◆ AIM OF THE EXERCISE ◆
Copy exactly the lines from the first line of the records below through the line containing "per loaded tile.", including both, and nothing else.

◆ DATA TO EXAMINE ◆

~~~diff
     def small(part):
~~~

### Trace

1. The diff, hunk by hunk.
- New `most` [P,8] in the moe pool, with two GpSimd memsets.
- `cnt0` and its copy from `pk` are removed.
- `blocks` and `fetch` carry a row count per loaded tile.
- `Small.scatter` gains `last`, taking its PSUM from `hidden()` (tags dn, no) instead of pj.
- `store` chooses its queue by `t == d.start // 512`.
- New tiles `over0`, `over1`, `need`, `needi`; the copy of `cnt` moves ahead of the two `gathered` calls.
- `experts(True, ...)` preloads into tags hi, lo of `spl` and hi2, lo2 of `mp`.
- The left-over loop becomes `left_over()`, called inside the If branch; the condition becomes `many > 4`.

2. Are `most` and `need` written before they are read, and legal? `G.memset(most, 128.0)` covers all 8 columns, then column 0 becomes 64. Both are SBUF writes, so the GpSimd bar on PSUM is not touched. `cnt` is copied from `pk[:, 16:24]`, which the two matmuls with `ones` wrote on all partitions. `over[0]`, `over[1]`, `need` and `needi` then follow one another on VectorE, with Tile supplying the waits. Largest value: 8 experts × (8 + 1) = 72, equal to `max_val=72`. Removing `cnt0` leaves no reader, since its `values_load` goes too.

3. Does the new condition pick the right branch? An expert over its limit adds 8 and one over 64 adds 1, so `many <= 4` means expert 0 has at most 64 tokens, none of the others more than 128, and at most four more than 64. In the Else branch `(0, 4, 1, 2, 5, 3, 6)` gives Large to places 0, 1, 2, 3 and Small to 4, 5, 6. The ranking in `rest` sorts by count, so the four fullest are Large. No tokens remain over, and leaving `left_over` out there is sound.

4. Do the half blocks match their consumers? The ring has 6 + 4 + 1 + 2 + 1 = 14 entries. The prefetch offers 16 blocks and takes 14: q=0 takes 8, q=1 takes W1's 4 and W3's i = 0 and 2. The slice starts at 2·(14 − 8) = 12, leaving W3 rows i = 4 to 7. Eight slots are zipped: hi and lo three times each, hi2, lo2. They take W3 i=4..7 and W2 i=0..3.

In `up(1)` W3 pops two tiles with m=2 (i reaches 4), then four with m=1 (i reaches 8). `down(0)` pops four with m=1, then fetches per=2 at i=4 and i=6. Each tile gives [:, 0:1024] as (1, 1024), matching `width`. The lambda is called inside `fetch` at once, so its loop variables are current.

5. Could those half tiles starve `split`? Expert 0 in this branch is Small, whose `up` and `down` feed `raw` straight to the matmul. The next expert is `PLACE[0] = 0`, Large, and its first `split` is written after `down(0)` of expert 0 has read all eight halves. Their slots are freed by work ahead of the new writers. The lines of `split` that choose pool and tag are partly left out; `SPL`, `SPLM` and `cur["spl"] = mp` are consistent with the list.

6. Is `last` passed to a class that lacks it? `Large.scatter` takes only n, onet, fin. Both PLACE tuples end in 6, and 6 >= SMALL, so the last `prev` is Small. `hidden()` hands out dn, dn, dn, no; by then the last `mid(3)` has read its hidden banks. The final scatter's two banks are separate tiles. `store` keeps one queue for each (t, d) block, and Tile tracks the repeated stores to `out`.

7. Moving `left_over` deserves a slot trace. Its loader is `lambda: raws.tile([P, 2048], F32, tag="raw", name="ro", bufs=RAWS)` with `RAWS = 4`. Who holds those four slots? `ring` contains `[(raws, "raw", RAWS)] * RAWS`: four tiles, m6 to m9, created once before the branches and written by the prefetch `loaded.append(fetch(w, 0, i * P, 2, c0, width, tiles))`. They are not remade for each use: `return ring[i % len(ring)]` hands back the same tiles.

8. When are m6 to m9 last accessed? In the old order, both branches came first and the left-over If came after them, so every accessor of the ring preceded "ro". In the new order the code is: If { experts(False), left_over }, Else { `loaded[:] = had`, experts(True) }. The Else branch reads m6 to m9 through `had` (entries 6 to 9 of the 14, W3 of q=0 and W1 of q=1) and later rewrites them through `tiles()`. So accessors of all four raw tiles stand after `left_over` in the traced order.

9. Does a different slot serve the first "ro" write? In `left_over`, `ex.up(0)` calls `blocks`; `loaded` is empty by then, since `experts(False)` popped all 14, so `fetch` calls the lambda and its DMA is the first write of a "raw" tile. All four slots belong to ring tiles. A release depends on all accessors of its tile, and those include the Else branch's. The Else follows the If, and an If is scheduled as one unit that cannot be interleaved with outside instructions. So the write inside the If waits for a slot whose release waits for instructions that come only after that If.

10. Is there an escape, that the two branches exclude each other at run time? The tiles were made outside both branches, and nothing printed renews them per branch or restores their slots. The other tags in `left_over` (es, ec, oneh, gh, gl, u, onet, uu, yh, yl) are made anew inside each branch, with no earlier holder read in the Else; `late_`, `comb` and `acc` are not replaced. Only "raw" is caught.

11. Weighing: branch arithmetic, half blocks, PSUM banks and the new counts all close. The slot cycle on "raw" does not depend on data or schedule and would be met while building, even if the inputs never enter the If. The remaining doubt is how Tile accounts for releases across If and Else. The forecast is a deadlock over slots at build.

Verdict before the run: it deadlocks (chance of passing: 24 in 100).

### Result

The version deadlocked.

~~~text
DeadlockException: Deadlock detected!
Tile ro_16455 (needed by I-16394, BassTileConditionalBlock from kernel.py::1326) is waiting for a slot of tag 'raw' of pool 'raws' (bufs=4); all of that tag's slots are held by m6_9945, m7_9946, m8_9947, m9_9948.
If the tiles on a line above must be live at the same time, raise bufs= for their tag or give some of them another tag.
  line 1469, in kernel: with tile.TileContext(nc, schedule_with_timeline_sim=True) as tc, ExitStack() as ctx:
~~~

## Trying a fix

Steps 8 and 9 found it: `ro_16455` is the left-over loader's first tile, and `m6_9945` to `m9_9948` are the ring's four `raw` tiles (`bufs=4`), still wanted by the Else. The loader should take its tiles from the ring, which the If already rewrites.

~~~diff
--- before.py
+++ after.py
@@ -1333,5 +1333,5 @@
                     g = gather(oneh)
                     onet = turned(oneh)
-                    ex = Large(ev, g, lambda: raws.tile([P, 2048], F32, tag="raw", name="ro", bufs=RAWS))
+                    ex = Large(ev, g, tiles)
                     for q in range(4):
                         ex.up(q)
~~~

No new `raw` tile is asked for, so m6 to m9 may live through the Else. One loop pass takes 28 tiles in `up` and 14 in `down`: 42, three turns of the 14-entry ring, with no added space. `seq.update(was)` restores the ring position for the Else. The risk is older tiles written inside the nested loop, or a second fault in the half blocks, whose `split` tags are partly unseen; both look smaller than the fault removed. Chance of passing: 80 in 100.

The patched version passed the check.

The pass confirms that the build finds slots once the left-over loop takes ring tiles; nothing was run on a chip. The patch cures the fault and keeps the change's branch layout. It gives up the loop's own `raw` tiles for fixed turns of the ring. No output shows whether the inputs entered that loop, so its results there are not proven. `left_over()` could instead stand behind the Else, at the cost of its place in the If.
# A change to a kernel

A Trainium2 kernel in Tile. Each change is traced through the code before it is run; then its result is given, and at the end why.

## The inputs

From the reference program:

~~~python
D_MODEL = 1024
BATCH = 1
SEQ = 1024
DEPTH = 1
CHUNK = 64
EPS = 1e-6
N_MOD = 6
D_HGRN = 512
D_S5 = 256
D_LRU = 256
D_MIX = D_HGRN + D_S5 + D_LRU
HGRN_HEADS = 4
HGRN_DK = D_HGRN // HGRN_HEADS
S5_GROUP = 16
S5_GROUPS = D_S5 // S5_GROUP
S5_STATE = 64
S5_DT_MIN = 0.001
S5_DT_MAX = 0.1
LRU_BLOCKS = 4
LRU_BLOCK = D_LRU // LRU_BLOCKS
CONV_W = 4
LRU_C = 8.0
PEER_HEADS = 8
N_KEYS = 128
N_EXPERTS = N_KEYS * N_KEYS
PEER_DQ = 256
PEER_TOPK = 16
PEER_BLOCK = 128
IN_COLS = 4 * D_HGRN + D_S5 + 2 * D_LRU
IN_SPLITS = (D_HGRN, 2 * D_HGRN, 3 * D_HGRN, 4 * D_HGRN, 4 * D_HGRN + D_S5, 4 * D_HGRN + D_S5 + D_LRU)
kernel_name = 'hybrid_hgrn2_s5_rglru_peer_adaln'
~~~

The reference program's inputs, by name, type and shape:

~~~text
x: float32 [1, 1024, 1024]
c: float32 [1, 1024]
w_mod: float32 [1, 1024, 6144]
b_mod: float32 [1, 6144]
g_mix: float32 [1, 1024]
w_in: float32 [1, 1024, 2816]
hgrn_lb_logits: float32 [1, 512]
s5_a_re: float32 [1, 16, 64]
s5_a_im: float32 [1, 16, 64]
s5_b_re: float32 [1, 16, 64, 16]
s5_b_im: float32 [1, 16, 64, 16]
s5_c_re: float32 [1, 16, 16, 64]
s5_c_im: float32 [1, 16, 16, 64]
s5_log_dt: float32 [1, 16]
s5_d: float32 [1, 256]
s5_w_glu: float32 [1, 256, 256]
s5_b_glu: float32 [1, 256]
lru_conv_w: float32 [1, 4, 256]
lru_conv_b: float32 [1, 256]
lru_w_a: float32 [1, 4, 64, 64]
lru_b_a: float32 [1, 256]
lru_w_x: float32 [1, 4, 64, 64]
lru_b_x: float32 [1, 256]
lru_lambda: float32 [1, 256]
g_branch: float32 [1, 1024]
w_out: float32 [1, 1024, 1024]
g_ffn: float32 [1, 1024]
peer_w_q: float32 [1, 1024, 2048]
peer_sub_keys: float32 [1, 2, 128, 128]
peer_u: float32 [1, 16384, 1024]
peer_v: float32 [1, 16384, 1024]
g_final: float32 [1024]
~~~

◆ ANSWER TO THIS TASK ◆
~~~diff
     def small(part):
~~~

### Trace

1. The diff, hunk by hunk.
- New `most` [P,8] in the moe pool, with two GpSimd memsets.
- `cnt0` and its copy from `pk` are removed.
- `blocks` and `fetch` carry a row count per loaded tile.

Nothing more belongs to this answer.